WORK ITEM: Pick every line out of the entries below that has the string "bounds", and copy it.

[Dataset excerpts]

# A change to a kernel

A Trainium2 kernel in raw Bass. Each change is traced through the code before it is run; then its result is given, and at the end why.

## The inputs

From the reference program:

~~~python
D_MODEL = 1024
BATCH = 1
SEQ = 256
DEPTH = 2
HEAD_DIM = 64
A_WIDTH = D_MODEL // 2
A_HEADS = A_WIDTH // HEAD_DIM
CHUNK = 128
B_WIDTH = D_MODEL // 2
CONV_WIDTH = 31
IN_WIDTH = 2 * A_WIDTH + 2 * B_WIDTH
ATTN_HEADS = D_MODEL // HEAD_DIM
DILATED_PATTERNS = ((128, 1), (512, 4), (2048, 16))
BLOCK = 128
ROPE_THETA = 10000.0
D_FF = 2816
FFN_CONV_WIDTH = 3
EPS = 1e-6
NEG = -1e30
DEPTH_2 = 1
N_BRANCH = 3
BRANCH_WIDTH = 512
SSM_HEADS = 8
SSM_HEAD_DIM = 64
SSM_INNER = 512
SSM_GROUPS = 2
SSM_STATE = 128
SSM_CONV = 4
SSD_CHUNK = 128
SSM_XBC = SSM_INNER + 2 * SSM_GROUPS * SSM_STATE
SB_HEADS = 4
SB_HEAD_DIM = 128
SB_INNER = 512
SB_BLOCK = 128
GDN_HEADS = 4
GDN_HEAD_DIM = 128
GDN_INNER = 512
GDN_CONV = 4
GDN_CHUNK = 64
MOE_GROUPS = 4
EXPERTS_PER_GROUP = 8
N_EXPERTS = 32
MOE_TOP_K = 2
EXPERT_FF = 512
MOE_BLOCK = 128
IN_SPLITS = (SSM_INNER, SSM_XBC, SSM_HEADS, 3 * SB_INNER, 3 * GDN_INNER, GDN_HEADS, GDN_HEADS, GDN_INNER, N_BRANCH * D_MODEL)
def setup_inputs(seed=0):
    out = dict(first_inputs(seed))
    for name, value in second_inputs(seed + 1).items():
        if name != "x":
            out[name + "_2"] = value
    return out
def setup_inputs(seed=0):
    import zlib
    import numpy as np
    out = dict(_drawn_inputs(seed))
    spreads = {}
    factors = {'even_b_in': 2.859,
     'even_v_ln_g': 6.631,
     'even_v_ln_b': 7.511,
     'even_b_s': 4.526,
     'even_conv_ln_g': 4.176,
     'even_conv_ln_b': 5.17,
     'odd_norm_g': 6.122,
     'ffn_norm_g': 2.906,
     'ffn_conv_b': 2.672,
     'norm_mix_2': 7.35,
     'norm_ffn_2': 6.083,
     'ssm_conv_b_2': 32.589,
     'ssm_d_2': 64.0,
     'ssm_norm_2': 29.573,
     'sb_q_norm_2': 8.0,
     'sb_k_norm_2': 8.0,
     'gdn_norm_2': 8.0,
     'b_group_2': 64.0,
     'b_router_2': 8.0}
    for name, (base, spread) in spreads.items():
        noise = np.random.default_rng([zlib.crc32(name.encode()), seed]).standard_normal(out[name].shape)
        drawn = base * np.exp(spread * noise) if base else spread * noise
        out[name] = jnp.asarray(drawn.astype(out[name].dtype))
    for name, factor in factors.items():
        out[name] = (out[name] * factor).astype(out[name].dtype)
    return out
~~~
...
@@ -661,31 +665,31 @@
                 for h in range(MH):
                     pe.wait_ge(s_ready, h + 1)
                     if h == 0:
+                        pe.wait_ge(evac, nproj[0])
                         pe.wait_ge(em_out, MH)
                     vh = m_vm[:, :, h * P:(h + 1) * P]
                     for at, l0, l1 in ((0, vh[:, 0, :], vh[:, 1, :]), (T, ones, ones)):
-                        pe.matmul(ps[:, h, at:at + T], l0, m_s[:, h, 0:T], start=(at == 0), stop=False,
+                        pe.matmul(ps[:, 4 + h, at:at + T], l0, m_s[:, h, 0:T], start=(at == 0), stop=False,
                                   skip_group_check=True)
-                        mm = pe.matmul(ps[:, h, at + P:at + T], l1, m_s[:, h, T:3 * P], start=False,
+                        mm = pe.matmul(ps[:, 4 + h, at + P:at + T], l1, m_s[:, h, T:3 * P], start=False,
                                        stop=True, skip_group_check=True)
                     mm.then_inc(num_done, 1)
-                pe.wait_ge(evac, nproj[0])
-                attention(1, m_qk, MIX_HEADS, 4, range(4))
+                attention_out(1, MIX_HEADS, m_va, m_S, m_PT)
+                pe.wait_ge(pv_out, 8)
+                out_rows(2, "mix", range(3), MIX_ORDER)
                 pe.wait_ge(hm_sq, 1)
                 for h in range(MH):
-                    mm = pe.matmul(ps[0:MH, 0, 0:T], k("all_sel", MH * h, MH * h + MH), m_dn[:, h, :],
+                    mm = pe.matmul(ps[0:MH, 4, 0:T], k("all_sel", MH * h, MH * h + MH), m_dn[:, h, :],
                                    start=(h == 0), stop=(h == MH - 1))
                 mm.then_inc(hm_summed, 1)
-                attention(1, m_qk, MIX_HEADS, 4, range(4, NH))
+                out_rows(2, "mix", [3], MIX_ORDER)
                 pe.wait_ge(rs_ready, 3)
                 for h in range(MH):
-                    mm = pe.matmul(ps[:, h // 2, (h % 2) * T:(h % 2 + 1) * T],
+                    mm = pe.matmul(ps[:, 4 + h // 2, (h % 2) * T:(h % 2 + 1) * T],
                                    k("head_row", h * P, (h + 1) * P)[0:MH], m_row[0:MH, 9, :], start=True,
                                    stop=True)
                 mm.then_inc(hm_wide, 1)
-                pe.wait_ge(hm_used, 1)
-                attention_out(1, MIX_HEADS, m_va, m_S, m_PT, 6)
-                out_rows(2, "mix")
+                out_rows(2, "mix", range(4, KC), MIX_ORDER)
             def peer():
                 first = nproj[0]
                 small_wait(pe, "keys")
==
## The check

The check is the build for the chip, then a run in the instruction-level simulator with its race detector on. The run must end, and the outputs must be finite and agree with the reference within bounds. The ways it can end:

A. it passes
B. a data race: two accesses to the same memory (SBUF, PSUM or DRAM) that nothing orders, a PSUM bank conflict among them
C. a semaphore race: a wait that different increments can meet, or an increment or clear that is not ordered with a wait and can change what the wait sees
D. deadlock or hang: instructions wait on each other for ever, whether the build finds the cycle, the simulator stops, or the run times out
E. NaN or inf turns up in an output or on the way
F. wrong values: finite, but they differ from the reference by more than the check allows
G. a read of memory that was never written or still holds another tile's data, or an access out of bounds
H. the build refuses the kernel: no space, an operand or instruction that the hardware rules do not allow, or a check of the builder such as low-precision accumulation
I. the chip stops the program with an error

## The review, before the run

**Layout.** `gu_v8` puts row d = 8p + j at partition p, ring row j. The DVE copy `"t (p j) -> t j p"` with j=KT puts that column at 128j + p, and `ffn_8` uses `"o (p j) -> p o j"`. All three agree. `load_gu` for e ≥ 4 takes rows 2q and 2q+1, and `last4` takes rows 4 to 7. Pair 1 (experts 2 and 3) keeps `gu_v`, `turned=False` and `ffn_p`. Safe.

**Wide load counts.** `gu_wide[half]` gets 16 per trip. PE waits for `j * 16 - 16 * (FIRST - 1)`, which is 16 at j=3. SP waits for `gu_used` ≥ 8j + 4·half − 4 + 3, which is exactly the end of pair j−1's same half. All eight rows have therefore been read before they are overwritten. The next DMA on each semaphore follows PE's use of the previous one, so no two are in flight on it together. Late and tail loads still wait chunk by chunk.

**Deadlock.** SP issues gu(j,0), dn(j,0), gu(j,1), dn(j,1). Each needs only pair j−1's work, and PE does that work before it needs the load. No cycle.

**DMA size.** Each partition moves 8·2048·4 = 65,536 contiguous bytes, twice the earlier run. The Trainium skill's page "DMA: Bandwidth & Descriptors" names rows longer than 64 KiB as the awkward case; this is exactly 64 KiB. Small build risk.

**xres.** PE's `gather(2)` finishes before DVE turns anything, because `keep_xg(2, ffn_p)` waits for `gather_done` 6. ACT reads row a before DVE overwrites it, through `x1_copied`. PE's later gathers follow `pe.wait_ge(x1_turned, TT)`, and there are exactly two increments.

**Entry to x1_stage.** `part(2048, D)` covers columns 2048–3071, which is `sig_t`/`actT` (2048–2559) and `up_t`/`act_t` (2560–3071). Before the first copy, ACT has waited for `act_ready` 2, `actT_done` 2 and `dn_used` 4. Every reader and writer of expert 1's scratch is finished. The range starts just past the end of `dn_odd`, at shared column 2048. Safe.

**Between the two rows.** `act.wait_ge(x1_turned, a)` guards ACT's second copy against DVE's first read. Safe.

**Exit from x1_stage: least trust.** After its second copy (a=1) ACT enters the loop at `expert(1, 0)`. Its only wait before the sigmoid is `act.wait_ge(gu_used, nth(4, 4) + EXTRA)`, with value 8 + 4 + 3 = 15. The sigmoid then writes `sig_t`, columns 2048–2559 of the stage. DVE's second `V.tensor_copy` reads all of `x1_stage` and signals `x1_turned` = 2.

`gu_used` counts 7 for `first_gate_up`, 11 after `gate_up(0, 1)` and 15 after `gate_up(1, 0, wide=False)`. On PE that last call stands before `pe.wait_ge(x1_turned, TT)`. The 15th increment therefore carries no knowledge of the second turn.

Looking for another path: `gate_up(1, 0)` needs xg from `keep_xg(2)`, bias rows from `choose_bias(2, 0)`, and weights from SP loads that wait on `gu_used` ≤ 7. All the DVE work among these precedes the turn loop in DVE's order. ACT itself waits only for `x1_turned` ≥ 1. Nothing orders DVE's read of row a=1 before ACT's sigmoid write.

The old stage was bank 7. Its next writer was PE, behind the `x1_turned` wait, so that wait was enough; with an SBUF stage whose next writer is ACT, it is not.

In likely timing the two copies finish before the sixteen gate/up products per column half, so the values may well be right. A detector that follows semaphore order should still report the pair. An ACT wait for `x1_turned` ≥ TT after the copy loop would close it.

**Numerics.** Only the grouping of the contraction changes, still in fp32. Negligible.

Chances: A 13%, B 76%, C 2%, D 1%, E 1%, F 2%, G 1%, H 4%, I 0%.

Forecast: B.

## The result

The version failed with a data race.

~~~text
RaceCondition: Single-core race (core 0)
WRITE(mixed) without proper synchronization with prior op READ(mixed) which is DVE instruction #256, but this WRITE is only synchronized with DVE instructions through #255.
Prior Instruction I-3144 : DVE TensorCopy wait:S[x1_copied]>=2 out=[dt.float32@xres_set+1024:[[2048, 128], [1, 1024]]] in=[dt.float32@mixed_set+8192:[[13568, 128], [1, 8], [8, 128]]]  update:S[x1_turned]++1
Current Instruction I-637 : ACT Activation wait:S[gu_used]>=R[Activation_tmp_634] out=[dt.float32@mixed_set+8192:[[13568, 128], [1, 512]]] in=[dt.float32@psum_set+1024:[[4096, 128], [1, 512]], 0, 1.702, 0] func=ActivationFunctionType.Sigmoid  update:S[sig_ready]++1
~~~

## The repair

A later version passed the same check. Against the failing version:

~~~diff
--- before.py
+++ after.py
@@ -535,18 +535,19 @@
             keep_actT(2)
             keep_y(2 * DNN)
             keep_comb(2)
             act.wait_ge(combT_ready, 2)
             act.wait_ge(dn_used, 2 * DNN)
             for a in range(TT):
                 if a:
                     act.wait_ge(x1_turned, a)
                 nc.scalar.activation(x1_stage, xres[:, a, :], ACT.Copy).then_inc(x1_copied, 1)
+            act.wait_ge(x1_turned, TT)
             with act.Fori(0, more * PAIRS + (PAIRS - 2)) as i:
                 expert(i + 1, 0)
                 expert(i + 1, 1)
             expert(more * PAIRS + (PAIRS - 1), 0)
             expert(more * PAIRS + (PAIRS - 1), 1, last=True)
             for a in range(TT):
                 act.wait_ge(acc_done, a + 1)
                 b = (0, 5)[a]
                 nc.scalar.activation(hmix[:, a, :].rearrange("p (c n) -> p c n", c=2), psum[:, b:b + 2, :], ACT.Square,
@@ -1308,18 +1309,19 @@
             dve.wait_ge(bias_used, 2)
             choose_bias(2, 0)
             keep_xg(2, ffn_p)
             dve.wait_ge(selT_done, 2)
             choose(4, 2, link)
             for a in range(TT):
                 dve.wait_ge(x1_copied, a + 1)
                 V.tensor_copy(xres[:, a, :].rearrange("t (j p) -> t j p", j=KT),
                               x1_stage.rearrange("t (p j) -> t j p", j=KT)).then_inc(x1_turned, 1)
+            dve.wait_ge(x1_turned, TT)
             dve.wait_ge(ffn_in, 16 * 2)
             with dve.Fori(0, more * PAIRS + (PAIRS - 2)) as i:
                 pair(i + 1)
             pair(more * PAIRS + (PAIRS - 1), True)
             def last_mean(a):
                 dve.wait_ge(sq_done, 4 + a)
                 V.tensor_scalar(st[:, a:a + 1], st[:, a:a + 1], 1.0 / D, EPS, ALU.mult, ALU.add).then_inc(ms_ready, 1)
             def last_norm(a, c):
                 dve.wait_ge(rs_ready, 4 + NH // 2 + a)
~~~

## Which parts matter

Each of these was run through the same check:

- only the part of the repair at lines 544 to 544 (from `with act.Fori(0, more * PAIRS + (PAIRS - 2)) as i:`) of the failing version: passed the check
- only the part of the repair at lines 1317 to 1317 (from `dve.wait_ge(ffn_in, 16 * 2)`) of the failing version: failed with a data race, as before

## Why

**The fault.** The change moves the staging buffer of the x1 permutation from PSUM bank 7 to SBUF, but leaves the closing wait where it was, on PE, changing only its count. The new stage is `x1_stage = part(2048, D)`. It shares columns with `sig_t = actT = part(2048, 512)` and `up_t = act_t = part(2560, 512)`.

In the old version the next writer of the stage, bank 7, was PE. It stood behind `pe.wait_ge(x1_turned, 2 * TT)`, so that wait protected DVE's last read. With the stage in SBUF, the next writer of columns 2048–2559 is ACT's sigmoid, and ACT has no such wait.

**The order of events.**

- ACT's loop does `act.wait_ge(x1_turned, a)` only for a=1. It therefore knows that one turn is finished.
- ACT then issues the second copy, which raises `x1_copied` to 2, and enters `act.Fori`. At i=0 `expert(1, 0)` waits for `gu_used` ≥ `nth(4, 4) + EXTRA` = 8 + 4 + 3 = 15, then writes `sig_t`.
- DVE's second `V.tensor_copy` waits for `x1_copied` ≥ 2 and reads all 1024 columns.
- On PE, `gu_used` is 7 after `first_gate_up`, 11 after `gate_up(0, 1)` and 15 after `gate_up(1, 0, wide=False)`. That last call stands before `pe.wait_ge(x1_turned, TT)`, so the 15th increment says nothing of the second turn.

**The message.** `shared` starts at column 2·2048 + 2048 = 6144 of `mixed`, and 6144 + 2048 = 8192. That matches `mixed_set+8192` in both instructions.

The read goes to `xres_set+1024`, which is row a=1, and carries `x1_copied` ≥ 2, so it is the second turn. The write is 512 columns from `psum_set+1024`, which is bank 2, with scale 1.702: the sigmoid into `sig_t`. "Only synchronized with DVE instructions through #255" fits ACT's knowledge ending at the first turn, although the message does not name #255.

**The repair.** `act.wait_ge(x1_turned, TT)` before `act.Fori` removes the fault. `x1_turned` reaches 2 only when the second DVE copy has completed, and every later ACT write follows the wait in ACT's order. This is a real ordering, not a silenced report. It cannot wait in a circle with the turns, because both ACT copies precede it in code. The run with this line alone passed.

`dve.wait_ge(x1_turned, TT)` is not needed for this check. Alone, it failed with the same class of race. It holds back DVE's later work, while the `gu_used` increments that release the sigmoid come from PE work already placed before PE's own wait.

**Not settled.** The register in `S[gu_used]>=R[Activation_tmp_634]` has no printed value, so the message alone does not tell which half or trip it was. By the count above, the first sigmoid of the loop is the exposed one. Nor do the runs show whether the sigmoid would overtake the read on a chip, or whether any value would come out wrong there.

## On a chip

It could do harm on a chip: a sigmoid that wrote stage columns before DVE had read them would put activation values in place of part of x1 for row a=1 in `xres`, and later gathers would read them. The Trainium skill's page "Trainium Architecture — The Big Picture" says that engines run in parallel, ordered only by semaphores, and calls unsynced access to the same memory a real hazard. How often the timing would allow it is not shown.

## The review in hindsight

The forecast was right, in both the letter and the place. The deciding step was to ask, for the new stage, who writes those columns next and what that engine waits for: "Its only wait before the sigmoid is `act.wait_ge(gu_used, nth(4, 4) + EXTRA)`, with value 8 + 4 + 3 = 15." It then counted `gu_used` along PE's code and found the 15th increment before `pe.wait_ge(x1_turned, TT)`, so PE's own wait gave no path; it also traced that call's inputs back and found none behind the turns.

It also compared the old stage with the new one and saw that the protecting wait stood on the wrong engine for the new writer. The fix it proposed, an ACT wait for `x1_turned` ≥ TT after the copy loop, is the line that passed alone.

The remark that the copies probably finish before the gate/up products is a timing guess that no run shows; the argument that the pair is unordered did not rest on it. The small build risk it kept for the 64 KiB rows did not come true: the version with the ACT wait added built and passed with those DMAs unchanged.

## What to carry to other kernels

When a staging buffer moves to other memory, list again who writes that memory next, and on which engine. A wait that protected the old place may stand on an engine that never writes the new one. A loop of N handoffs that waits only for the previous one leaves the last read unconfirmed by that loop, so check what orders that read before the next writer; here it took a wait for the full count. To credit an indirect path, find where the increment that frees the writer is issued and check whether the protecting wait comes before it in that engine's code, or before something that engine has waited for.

YOUR SOLUTION:
The check is the build for the chip, then a run in the instruction-level simulator with its race detector on. The run must end, and the outputs must be finite and agree with the reference within bounds. The ways it can end:
G. a read of memory that was never written or still holds another tile's data, or an access out of bounds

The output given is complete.